• **Work order**: Give back nothing but the number of lines in these entries that contain the word "sums".

□ □ □ □

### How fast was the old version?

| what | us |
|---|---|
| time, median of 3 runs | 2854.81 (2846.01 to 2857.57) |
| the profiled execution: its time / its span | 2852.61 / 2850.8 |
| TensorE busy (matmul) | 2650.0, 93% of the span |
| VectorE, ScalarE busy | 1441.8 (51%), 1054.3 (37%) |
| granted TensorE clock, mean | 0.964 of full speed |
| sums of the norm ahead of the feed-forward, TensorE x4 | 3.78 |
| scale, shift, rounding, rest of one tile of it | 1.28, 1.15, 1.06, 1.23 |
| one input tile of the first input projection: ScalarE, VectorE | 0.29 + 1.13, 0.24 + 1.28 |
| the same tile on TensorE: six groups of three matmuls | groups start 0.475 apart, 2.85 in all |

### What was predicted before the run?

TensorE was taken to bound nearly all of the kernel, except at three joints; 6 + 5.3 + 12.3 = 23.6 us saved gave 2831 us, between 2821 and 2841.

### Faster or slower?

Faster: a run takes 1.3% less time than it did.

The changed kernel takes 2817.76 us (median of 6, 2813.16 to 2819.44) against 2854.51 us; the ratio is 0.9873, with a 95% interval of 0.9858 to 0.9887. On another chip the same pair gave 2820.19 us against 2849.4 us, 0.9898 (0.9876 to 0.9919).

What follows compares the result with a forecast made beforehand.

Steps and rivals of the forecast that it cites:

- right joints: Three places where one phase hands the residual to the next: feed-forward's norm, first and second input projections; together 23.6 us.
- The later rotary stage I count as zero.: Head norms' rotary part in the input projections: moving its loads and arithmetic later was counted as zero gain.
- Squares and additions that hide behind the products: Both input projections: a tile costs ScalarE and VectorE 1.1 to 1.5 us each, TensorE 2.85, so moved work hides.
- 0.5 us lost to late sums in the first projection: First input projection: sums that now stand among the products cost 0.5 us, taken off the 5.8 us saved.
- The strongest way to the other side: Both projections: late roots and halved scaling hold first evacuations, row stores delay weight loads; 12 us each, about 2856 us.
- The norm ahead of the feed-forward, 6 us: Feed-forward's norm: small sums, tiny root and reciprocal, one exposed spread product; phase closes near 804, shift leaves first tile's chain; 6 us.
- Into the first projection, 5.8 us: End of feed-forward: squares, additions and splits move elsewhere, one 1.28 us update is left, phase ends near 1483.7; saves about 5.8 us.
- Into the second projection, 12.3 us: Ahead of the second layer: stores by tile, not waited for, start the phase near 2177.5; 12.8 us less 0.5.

□ □ □ □

• **Answer for this exercise**: 3